**What you should do:** Only the lines of the data holding the string "work" need to be returned.

Data excerpts
>>
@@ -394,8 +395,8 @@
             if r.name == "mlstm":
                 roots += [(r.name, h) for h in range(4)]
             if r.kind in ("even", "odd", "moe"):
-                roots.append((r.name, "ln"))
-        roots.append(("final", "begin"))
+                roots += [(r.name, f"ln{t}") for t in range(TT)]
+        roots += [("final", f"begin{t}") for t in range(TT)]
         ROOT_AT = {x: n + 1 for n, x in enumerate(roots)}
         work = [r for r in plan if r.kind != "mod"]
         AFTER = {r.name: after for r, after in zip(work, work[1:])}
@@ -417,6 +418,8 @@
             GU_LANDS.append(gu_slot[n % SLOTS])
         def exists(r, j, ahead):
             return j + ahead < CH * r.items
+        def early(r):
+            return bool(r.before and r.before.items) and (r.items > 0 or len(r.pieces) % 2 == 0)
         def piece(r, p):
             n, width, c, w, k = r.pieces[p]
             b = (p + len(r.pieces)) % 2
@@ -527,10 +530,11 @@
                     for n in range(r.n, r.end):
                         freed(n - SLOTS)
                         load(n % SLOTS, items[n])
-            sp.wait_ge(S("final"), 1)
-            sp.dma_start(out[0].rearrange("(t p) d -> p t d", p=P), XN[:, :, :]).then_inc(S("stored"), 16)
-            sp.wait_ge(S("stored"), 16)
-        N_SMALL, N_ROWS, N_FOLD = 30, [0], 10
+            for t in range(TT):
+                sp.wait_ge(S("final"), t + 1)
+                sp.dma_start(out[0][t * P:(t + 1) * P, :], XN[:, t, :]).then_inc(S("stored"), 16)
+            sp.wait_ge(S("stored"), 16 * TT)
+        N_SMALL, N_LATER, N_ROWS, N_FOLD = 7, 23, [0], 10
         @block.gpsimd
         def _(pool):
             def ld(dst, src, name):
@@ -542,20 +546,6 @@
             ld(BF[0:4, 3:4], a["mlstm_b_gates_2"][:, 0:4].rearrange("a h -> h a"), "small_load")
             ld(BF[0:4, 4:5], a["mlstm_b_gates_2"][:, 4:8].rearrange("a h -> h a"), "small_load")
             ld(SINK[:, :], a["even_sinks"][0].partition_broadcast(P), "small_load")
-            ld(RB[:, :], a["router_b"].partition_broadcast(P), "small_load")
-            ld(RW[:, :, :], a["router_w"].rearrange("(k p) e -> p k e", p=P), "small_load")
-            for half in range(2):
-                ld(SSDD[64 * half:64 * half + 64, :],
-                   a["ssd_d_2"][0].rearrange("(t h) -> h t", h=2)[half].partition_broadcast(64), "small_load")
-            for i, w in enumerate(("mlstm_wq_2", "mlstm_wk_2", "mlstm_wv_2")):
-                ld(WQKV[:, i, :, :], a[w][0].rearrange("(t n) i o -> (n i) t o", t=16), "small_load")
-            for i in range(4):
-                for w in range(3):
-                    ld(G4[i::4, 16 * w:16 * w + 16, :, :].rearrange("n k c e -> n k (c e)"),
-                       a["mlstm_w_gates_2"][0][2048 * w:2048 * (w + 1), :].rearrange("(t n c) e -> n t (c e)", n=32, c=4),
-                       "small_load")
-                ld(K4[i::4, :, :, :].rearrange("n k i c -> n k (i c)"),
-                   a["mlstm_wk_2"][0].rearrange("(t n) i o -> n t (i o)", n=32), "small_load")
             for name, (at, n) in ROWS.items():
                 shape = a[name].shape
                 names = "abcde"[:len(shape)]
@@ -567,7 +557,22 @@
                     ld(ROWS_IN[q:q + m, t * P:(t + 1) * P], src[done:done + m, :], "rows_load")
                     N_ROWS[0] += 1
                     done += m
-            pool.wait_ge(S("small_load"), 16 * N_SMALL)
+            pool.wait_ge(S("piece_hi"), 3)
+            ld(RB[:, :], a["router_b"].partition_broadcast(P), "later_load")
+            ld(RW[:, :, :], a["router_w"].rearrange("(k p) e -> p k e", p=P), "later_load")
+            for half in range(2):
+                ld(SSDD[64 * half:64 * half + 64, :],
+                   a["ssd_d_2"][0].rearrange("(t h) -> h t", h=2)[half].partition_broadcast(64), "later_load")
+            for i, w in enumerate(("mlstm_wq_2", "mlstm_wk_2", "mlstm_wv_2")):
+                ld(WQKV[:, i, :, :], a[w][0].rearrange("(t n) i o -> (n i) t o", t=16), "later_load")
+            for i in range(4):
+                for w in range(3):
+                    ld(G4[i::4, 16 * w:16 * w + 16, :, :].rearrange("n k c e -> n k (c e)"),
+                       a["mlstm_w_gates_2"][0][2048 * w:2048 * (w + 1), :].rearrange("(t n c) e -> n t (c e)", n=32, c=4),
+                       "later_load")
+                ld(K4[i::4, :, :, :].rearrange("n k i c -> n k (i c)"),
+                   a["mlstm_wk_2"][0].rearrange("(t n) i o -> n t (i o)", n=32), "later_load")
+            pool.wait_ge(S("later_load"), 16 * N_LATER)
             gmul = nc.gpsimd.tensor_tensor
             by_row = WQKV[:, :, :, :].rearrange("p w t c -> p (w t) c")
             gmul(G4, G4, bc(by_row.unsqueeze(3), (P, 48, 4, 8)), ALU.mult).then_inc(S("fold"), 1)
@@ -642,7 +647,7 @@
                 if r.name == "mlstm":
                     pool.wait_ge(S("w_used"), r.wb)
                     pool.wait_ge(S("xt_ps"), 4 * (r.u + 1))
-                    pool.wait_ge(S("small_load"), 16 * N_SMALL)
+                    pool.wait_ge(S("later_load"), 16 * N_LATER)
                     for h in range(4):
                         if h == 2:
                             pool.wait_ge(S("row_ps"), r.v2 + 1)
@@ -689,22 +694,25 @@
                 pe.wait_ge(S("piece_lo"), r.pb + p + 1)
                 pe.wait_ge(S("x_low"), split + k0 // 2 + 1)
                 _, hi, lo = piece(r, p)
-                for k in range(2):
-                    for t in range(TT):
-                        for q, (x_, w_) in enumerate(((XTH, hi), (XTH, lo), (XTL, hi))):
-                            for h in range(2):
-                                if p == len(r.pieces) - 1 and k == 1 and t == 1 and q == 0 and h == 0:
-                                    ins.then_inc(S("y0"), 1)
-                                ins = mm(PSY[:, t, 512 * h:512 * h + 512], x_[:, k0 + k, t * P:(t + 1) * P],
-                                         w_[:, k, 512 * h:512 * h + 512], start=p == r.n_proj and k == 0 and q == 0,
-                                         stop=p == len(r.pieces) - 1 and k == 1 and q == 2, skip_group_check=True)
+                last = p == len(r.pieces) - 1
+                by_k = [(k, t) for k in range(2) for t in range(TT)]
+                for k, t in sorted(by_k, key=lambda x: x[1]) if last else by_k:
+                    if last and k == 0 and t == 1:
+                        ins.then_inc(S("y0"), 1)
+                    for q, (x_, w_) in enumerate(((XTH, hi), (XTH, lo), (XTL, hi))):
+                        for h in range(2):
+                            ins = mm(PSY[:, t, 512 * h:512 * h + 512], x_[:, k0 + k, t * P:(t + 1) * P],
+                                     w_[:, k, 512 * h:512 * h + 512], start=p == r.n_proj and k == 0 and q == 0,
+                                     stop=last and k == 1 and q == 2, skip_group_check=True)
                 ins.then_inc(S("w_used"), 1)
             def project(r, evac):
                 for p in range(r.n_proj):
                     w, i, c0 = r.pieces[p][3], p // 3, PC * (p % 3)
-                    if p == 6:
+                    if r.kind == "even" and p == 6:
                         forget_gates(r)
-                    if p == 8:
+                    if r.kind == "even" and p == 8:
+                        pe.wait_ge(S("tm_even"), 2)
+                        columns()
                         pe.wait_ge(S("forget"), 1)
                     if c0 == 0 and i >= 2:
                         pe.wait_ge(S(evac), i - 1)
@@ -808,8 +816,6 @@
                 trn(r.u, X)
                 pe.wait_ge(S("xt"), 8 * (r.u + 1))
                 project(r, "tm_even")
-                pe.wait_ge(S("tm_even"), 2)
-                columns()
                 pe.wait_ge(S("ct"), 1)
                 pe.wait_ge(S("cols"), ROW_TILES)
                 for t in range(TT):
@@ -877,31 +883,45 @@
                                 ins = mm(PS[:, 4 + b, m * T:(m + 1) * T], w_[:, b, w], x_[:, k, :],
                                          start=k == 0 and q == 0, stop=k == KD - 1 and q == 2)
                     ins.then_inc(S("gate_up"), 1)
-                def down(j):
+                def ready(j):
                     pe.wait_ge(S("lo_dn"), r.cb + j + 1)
<<
**Solved problem:**
         work = [r for r in plan if r.kind != "mod"]
         AFTER = {r.name: after for r, after in zip(work, work[1:])}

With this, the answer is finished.